• **Exercise goal**
In full and without alteration, write out the lines below.

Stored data
————————

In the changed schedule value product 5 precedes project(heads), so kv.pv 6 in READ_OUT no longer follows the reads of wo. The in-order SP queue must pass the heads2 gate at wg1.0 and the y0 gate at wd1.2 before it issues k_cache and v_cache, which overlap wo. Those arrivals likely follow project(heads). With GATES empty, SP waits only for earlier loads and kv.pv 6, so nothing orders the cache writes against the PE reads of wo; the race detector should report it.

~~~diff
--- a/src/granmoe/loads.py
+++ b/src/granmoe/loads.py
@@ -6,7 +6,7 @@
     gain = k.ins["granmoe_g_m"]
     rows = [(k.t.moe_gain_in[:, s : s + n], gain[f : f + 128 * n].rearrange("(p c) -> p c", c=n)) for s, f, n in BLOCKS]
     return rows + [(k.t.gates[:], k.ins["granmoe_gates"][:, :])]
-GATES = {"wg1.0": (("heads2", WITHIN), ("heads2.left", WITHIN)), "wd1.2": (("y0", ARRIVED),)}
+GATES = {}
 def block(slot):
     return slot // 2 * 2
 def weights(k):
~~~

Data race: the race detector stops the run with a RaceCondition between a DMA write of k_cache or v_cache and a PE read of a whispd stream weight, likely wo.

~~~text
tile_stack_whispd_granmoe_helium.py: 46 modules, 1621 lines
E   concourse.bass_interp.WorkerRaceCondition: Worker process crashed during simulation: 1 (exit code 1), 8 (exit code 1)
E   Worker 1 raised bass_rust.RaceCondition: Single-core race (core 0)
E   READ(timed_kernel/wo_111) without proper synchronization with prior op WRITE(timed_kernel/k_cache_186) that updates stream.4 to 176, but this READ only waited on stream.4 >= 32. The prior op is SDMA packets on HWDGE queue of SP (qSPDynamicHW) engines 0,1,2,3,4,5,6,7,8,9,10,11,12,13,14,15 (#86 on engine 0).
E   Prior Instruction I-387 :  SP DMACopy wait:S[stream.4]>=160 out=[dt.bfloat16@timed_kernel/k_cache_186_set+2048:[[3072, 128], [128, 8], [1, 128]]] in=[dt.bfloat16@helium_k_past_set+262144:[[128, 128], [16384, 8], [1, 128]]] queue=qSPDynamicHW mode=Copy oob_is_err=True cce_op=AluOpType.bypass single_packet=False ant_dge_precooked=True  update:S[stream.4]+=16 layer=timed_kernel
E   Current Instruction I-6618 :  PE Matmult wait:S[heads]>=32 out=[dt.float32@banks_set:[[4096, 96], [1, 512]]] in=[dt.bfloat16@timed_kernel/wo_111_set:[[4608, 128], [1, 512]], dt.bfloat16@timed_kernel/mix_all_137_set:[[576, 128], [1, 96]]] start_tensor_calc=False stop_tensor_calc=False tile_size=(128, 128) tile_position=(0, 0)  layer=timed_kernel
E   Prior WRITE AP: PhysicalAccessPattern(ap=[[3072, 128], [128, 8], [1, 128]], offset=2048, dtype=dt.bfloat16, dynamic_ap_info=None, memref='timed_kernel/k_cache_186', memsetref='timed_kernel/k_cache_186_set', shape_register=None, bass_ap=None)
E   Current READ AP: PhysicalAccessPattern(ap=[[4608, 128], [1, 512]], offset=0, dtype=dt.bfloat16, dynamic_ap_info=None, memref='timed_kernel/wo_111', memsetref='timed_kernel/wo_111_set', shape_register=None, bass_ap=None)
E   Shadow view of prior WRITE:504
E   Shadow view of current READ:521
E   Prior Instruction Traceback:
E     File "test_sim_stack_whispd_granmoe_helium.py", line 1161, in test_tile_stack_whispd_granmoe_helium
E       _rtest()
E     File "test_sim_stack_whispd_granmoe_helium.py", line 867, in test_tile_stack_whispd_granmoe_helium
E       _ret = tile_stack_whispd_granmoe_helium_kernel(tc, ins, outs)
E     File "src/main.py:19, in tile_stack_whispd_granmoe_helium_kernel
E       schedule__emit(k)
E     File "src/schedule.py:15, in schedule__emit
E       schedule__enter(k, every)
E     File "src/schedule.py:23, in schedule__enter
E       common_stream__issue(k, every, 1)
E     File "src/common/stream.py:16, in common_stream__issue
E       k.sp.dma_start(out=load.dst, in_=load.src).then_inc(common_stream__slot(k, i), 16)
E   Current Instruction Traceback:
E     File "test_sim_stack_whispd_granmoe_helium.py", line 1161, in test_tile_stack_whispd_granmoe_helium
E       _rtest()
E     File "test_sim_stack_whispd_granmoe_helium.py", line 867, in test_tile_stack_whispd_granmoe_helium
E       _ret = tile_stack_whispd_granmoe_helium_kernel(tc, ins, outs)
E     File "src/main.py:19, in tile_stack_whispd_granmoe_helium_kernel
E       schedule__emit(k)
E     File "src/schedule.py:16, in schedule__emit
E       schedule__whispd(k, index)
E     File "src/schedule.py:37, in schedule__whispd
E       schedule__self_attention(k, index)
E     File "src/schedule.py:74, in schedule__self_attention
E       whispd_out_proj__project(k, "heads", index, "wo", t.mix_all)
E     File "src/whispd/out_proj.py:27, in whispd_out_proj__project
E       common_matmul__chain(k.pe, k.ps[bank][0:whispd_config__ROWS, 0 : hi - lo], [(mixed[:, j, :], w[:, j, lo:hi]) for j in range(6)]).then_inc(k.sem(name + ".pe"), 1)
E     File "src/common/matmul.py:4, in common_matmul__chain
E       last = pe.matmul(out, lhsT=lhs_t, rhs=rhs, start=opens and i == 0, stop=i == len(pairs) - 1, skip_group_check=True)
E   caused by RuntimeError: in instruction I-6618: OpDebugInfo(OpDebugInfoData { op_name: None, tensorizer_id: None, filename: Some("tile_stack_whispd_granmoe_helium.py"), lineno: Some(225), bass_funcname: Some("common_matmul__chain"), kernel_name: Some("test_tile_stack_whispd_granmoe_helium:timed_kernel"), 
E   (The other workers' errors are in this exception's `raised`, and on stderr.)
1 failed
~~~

————————

• **Exercise result**
In the changed schedule value product 5 precedes project(heads), so kv.pv 6 in READ_OUT no longer follows the reads of wo. The in-order SP queue must pass the heads2 gate at wg1.0 and the y0 gate at wd1.2 before it issues k_cache and v_cache, which overlap wo. Those arrivals likely follow project(heads). With GATES empty, SP waits only for earlier loads and kv.pv 6, so nothing orders the cache writes against the PE reads of wo; the race detector should report it.

~~~diff
--- a/src/granmoe/loads.py
+++ b/src/granmoe/loads.py
@@ -6,7 +6,7 @@
     gain = k.ins["granmoe_g_m"]
     rows = [(k.t.moe_gain_in[:, s : s + n], gain[f : f + 128 * n].rearrange("(p c) -> p c", c=n)) for s, f, n in BLOCKS]
     return rows + [(k.t.gates[:], k.ins["granmoe_gates"][:, :])]
-GATES = {"wg1.0": (("heads2", WITHIN), ("heads2.left", WITHIN)), "wd1.2": (("y0", ARRIVED),)}
+GATES = {}
 def block(slot):
     return slot // 2 * 2
 def weights(k):
~~~

Data race: the race detector stops the run with a RaceCondition between a DMA write of k_cache or v_cache and a PE read of a whispd stream weight, likely wo.

~~~text
tile_stack_whispd_granmoe_helium.py: 46 modules, 1621 lines
E   concourse.bass_interp.WorkerRaceCondition: Worker process crashed during simulation: 1 (exit code 1), 8 (exit code 1)
E   Worker 1 raised bass_rust.RaceCondition: Single-core race (core 0)
E   READ(timed_kernel/wo_111) without proper synchronization with prior op WRITE(timed_kernel/k_cache_186) that updates stream.4 to 176, but this READ only waited on stream.4 >= 32. The prior op is SDMA packets on HWDGE queue of SP (qSPDynamicHW) engines 0,1,2,3,4,5,6,7,8,9,10,11,12,13,14,15 (#86 on engine 0).
E   Prior Instruction I-387 :  SP DMACopy wait:S[stream.4]>=160 out=[dt.bfloat16@timed_kernel/k_cache_186_set+2048:[[3072, 128], [128, 8], [1, 128]]] in=[dt.bfloat16@helium_k_past_set+262144:[[128, 128], [16384, 8], [1, 128]]] queue=qSPDynamicHW mode=Copy oob_is_err=True cce_op=AluOpType.bypass single_packet=False ant_dge_precooked=True  update:S[stream.4]+=16 layer=timed_kernel
E   Current Instruction I-6618 :  PE Matmult wait:S[heads]>=32 out=[dt.float32@banks_set:[[4096, 96], [1, 512]]] in=[dt.bfloat16@timed_kernel/wo_111_set:[[4608, 128], [1, 512]], dt.bfloat16@timed_kernel/mix_all_137_set:[[576, 128], [1, 96]]] start_tensor_calc=False stop_tensor_calc=False tile_size=(128, 128) tile_position=(0, 0)  layer=timed_kernel
E   Prior WRITE AP: PhysicalAccessPattern(ap=[[3072, 128], [128, 8], [1, 128]], offset=2048, dtype=dt.bfloat16, dynamic_ap_info=None, memref='timed_kernel/k_cache_186', memsetref='timed_kernel/k_cache_186_set', shape_register=None, bass_ap=None)
E   Current READ AP: PhysicalAccessPattern(ap=[[4608, 128], [1, 512]], offset=0, dtype=dt.bfloat16, dynamic_ap_info=None, memref='timed_kernel/wo_111', memsetref='timed_kernel/wo_111_set', shape_register=None, bass_ap=None)
E   Shadow view of prior WRITE:504
E   Shadow view of current READ:521
E   Prior Instruction Traceback:
E     File "test_sim_stack_whispd_granmoe_helium.py", line 1161, in test_tile_stack_whispd_granmoe_helium
E       _rtest()
E     File "test_sim_stack_whispd_granmoe_helium.py", line 867, in test_tile_stack_whispd_granmoe_helium
E       _ret = tile_stack_whispd_granmoe_helium_kernel(tc, ins, outs)
E     File "src/main.py:19, in tile_stack_whispd_granmoe_helium_kernel
E       schedule__emit(k)
E     File "src/schedule.py:15, in schedule__emit
E       schedule__enter(k, every)
E     File "src/schedule.py:23, in schedule__enter
E       common_stream__issue(k, every, 1)
E     File "src/common/stream.py:16, in common_stream__issue
E       k.sp.dma_start(out=load.dst, in_=load.src).then_inc(common_stream__slot(k, i), 16)
E   Current Instruction Traceback:
E     File "test_sim_stack_whispd_granmoe_helium.py", line 1161, in test_tile_stack_whispd_granmoe_helium
E       _rtest()
E     File "test_sim_stack_whispd_granmoe_helium.py", line 867, in test_tile_stack_whispd_granmoe_helium
E       _ret = tile_stack_whispd_granmoe_helium_kernel(tc, ins, outs)
E     File "src/main.py:19, in tile_stack_whispd_granmoe_helium_kernel
E       schedule__emit(k)
E     File "src/schedule.py:16, in schedule__emit
E       schedule__whispd(k, index)
E     File "src/schedule.py:37, in schedule__whispd
E       schedule__self_attention(k, index)
E     File "src/schedule.py:74, in schedule__self_attention
E       whispd_out_proj__project(k, "heads", index, "wo", t.mix_all)
E     File "src/whispd/out_proj.py:27, in whispd_out_proj__project
E       common_matmul__chain(k.pe, k.ps[bank][0:whispd_config__ROWS, 0 : hi - lo], [(mixed[:, j, :], w[:, j, lo:hi]) for j in range(6)]).then_inc(k.sem(name + ".pe"), 1)
E     File "src/common/matmul.py:4, in common_matmul__chain
E       last = pe.matmul(out, lhsT=lhs_t, rhs=rhs, start=opens and i == 0, stop=i == len(pairs) - 1, skip_group_check=True)
E   caused by RuntimeError: in instruction I-6618: OpDebugInfo(OpDebugInfoData { op_name: None, tensorizer_id: None, filename: Some("tile_stack_whispd_granmoe_helium.py"), lineno: Some(225), bass_funcname: Some("common_matmul__chain"), kernel_name: Some("test_tile_stack_whispd_granmoe_helium:timed_kernel"), 
E   (The other workers' errors are in this exception's `raised`, and on stderr.)
1 failed
~~~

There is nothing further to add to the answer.